## GIVEN RECORDS
□ □ □

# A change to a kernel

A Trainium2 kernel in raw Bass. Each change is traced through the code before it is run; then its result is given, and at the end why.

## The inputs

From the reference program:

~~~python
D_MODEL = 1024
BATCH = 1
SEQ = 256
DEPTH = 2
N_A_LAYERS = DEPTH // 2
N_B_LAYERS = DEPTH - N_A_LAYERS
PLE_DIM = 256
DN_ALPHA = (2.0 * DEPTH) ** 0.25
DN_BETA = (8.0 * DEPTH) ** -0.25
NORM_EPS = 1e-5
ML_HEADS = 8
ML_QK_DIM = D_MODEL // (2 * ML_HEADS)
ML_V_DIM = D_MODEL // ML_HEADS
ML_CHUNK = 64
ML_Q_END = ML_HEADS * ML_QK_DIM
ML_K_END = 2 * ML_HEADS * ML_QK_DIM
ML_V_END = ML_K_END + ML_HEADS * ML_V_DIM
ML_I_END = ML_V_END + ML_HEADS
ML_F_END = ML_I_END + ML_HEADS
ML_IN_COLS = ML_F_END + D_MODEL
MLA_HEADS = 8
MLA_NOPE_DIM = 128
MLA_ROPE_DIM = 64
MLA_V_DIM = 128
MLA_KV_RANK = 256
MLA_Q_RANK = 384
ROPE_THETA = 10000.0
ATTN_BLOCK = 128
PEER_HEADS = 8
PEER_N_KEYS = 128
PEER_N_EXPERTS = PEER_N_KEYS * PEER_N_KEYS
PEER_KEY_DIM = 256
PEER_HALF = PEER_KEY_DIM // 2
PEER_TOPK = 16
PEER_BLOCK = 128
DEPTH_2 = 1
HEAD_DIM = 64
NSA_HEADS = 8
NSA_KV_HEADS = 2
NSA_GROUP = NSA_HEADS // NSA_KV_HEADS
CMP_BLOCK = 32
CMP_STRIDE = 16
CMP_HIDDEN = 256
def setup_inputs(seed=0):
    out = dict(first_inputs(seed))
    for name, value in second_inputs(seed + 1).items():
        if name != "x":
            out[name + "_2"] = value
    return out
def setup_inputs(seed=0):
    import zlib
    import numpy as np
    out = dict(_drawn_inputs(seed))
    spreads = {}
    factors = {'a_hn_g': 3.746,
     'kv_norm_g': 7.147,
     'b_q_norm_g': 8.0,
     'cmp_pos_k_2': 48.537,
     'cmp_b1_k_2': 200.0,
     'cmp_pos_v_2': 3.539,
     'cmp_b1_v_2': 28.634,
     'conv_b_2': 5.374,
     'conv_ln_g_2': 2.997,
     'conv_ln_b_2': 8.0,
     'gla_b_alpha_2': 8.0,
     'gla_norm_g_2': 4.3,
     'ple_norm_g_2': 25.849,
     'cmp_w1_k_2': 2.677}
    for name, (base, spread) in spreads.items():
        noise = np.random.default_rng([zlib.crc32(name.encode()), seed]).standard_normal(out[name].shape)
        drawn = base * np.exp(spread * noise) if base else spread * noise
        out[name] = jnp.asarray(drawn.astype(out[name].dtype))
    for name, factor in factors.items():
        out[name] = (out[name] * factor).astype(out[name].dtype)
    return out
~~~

□ □ □

## WHAT TO DO
What are the lines above, starting at the one with "N_A_LAYERS = DEPTH // 2" and ending at the one with "MLA_NOPE_DIM = 128"? Give them again exactly, and only them.

## YOUR RESPONSE
N_A_LAYERS = DEPTH // 2
N_B_LAYERS = DEPTH - N_A_LAYERS
PLE_DIM = 256
DN_ALPHA = (2.0 * DEPTH) ** 0.25
DN_BETA = (8.0 * DEPTH) ** -0.25
NORM_EPS = 1e-5
ML_HEADS = 8
ML_QK_DIM = D_MODEL // (2 * ML_HEADS)
ML_V_DIM = D_MODEL // ML_HEADS
ML_CHUNK = 64
ML_Q_END = ML_HEADS * ML_QK_DIM
ML_K_END = 2 * ML_HEADS * ML_QK_DIM
ML_V_END = ML_K_END + ML_HEADS * ML_V_DIM
ML_I_END = ML_V_END + ML_HEADS
ML_F_END = ML_I_END + ML_HEADS
ML_IN_COLS = ML_F_END + D_MODEL
MLA_HEADS = 8
MLA_NOPE_DIM = 128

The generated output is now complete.